_Task requirements_. Output the entire listing without altering anything.

_Entries supplied_.
-- -- --
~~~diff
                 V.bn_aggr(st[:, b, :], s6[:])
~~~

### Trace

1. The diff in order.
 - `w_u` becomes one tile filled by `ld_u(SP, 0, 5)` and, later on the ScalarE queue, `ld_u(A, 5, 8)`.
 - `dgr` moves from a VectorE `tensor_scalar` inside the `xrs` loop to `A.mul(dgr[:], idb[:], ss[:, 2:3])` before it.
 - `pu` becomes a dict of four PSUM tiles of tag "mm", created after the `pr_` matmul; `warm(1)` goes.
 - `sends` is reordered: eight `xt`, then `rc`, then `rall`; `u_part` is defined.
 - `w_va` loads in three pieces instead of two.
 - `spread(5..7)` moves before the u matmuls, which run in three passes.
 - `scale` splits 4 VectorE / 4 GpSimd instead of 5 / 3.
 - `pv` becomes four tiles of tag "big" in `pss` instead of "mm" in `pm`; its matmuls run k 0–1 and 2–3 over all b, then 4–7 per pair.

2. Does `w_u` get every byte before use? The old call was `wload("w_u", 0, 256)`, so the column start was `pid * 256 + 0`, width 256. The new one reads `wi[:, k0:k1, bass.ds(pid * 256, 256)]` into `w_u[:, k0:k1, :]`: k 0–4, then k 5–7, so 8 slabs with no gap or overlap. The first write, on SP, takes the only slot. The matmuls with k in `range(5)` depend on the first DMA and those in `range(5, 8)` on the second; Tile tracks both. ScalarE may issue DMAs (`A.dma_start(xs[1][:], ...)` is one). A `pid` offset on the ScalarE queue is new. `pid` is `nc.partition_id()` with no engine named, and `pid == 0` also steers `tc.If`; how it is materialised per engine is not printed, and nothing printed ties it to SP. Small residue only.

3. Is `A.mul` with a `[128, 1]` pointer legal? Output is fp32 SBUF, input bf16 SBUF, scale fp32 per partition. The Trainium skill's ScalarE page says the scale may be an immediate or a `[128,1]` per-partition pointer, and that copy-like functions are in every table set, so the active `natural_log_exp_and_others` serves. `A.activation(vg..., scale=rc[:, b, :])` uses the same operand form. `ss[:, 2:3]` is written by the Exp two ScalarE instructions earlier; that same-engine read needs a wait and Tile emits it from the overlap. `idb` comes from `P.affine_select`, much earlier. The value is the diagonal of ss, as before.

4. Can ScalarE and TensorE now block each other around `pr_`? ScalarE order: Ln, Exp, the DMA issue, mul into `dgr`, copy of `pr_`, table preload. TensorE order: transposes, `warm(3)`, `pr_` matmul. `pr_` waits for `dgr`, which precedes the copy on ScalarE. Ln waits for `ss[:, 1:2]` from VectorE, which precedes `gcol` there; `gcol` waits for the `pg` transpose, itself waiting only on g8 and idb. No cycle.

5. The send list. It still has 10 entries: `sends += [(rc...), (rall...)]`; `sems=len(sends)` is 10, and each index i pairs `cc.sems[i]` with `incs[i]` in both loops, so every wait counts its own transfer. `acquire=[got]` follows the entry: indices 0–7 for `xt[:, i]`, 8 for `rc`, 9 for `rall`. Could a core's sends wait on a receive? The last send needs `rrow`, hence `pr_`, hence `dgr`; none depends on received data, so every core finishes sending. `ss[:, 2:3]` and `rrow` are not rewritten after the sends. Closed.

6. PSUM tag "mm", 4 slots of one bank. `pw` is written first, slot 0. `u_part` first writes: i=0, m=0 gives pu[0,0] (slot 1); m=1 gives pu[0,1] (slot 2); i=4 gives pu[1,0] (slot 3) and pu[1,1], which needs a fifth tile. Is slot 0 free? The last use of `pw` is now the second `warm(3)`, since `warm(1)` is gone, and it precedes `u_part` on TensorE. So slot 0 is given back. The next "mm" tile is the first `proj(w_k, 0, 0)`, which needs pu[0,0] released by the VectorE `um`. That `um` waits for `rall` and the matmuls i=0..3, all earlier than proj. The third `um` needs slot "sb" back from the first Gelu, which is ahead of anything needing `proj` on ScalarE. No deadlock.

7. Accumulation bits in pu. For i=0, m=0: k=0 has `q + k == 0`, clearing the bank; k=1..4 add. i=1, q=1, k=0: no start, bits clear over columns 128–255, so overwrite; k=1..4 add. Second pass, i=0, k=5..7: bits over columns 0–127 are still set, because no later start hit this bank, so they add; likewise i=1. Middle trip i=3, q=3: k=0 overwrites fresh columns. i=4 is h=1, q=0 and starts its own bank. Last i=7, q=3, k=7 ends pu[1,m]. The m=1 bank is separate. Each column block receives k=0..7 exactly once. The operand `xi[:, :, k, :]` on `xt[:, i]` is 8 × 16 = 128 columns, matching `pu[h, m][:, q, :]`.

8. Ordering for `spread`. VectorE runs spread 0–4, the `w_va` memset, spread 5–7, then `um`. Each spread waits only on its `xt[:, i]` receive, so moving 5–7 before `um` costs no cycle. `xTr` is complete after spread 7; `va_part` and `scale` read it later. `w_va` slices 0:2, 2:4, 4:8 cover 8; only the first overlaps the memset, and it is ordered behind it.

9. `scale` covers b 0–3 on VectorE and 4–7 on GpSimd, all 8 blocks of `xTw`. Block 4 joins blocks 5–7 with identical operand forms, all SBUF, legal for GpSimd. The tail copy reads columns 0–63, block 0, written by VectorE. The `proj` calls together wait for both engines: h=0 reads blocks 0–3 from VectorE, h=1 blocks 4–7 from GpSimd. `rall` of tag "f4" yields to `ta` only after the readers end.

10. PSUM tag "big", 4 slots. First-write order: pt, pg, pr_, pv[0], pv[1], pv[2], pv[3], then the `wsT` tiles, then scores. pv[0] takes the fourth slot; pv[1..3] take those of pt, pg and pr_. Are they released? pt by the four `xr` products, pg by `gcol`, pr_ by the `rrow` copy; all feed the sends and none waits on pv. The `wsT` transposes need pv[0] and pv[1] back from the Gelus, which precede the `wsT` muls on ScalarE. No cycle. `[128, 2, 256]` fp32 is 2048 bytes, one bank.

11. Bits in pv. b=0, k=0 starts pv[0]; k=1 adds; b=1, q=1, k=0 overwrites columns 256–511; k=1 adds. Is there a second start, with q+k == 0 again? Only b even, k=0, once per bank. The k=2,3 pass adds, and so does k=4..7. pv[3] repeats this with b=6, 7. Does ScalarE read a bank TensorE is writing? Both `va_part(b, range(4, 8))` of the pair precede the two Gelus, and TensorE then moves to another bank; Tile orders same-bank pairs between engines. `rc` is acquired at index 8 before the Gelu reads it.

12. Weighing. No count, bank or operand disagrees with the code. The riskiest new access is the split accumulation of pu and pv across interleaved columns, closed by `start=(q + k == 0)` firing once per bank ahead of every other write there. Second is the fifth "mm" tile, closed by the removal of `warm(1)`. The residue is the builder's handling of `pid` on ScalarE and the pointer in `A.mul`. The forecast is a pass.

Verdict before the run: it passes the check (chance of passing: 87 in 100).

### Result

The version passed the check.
-- -- --
_Task solution_.
~~~diff
                 V.bn_aggr(st[:, b, :], s6[:])
~~~

### Trace

1. The diff in order.
 - `w_u` becomes one tile filled by `ld_u(SP, 0, 5)` and, later on the ScalarE queue, `ld_u(A, 5, 8)`.
 - `dgr` moves from a VectorE `tensor_scalar` inside the `xrs` loop to `A.mul(dgr[:], idb[:], ss[:, 2:3])` before it.
 - `pu` becomes a dict of four PSUM tiles of tag "mm", created after the `pr_` matmul; `warm(1)` goes.
 - `sends` is reordered: eight `xt`, then `rc`, then `rall`; `u_part` is defined.
 - `w_va` loads in three pieces instead of two.
 - `spread(5..7)` moves before the u matmuls, which run in three passes.
 - `scale` splits 4 VectorE / 4 GpSimd instead of 5 / 3.
 - `pv` becomes four tiles of tag "big" in `pss` instead of "mm" in `pm`; its matmuls run k 0–1 and 2–3 over all b, then 4–7 per pair.

2. Does `w_u` get every byte before use? The old call was `wload("w_u", 0, 256)`, so the column start was `pid * 256 + 0`, width 256. The new one reads `wi[:, k0:k1, bass.ds(pid * 256, 256)]` into `w_u[:, k0:k1, :]`: k 0–4, then k 5–7, so 8 slabs with no gap or overlap. The first write, on SP, takes the only slot. The matmuls with k in `range(5)` depend on the first DMA and those in `range(5, 8)` on the second; Tile tracks both. ScalarE may issue DMAs (`A.dma_start(xs[1][:], ...)` is one). A `pid` offset on the ScalarE queue is new. `pid` is `nc.partition_id()` with no engine named, and `pid == 0` also steers `tc.If`; how it is materialised per engine is not printed, and nothing printed ties it to SP. Small residue only.

3. Is `A.mul` with a `[128, 1]` pointer legal? Output is fp32 SBUF, input bf16 SBUF, scale fp32 per partition. The Trainium skill's ScalarE page says the scale may be an immediate or a `[128,1]` per-partition pointer, and that copy-like functions are in every table set, so the active `natural_log_exp_and_others` serves. `A.activation(vg..., scale=rc[:, b, :])` uses the same operand form. `ss[:, 2:3]` is written by the Exp two ScalarE instructions earlier; that same-engine read needs a wait and Tile emits it from the overlap. `idb` comes from `P.affine_select`, much earlier. The value is the diagonal of ss, as before.

4. Can ScalarE and TensorE now block each other around `pr_`? ScalarE order: Ln, Exp, the DMA issue, mul into `dgr`, copy of `pr_`, table preload. TensorE order: transposes, `warm(3)`, `pr_` matmul. `pr_` waits for `dgr`, which precedes the copy on ScalarE. Ln waits for `ss[:, 1:2]` from VectorE, which precedes `gcol` there; `gcol` waits for the `pg` transpose, itself waiting only on g8 and idb. No cycle.

5. The send list. It still has 10 entries: `sends += [(rc...), (rall...)]`; `sems=len(sends)` is 10, and each index i pairs `cc.sems[i]` with `incs[i]` in both loops, so every wait counts its own transfer. `acquire=[got]` follows the entry: indices 0–7 for `xt[:, i]`, 8 for `rc`, 9 for `rall`. Could a core's sends wait on a receive? The last send needs `rrow`, hence `pr_`, hence `dgr`; none depends on received data, so every core finishes sending. `ss[:, 2:3]` and `rrow` are not rewritten after the sends. Closed.

6. PSUM tag "mm", 4 slots of one bank. `pw` is written first, slot 0. `u_part` first writes: i=0, m=0 gives pu[0,0] (slot 1); m=1 gives pu[0,1] (slot 2); i=4 gives pu[1,0] (slot 3) and pu[1,1], which needs a fifth tile. Is slot 0 free? The last use of `pw` is now the second `warm(3)`, since `warm(1)` is gone, and it precedes `u_part` on TensorE. So slot 0 is given back. The next "mm" tile is the first `proj(w_k, 0, 0)`, which needs pu[0,0] released by the VectorE `um`. That `um` waits for `rall` and the matmuls i=0..3, all earlier than proj. The third `um` needs slot "sb" back from the first Gelu, which is ahead of anything needing `proj` on ScalarE. No deadlock.

7. Accumulation bits in pu. For i=0, m=0: k=0 has `q + k == 0`, clearing the bank; k=1..4 add. i=1, q=1, k=0: no start, bits clear over columns 128–255, so overwrite; k=1..4 add. Second pass, i=0, k=5..7: bits over columns 0–127 are still set, because no later start hit this bank, so they add; likewise i=1. Middle trip i=3, q=3: k=0 overwrites fresh columns. i=4 is h=1, q=0 and starts its own bank. Last i=7, q=3, k=7 ends pu[1,m]. The m=1 bank is separate. Each column block receives k=0..7 exactly once. The operand `xi[:, :, k, :]` on `xt[:, i]` is 8 × 16 = 128 columns, matching `pu[h, m][:, q, :]`.

8. Ordering for `spread`. VectorE runs spread 0–4, the `w_va` memset, spread 5–7, then `um`. Each spread waits only on its `xt[:, i]` receive, so moving 5–7 before `um` costs no cycle. `xTr` is complete after spread 7; `va_part` and `scale` read it later. `w_va` slices 0:2, 2:4, 4:8 cover 8; only the first overlaps the memset, and it is ordered behind it.

9. `scale` covers b 0–3 on VectorE and 4–7 on GpSimd, all 8 blocks of `xTw`. Block 4 joins blocks 5–7 with identical operand forms, all SBUF, legal for GpSimd. The tail copy reads columns 0–63, block 0, written by VectorE. The `proj` calls together wait for both engines: h=0 reads blocks 0–3 from VectorE, h=1 blocks 4–7 from GpSimd. `rall` of tag "f4" yields to `ta` only after the readers end.

10. PSUM tag "big", 4 slots. First-write order: pt, pg, pr_, pv[0], pv[1], pv[2], pv[3], then the `wsT` tiles, then scores. pv[0] takes the fourth slot; pv[1..3] take those of pt, pg and pr_. Are they released? pt by the four `xr` products, pg by `gcol`, pr_ by the `rrow` copy; all feed the sends and none waits on pv. The `wsT` transposes need pv[0] and pv[1] back from the Gelus, which precede the `wsT` muls on ScalarE. No cycle. `[128, 2, 256]` fp32 is 2048 bytes, one bank.

11. Bits in pv. b=0, k=0 starts pv[0]; k=1 adds; b=1, q=1, k=0 overwrites columns 256–511; k=1 adds. Is there a second start, with q+k == 0 again? Only b even, k=0, once per bank. The k=2,3 pass adds, and so does k=4..7. pv[3] repeats this with b=6, 7. Does ScalarE read a bank TensorE is writing? Both `va_part(b, range(4, 8))` of the pair precede the two Gelus, and TensorE then moves to another bank; Tile orders same-bank pairs between engines. `rc` is acquired at index 8 before the Gelu reads it.

12. Weighing. No count, bank or operand disagrees with the code. The riskiest new access is the split accumulation of pu and pv across interleaved columns, closed by `start=(q + k == 0)` firing once per bank ahead of every other write there. Second is the fifth "mm" tile, closed by the removal of `warm(1)`. The residue is the builder's handling of `pid` on ScalarE and the pointer in `A.mul`. The forecast is a pass.

Verdict before the run: it passes the check (chance of passing: 87 in 100).

### Result

The version passed the check.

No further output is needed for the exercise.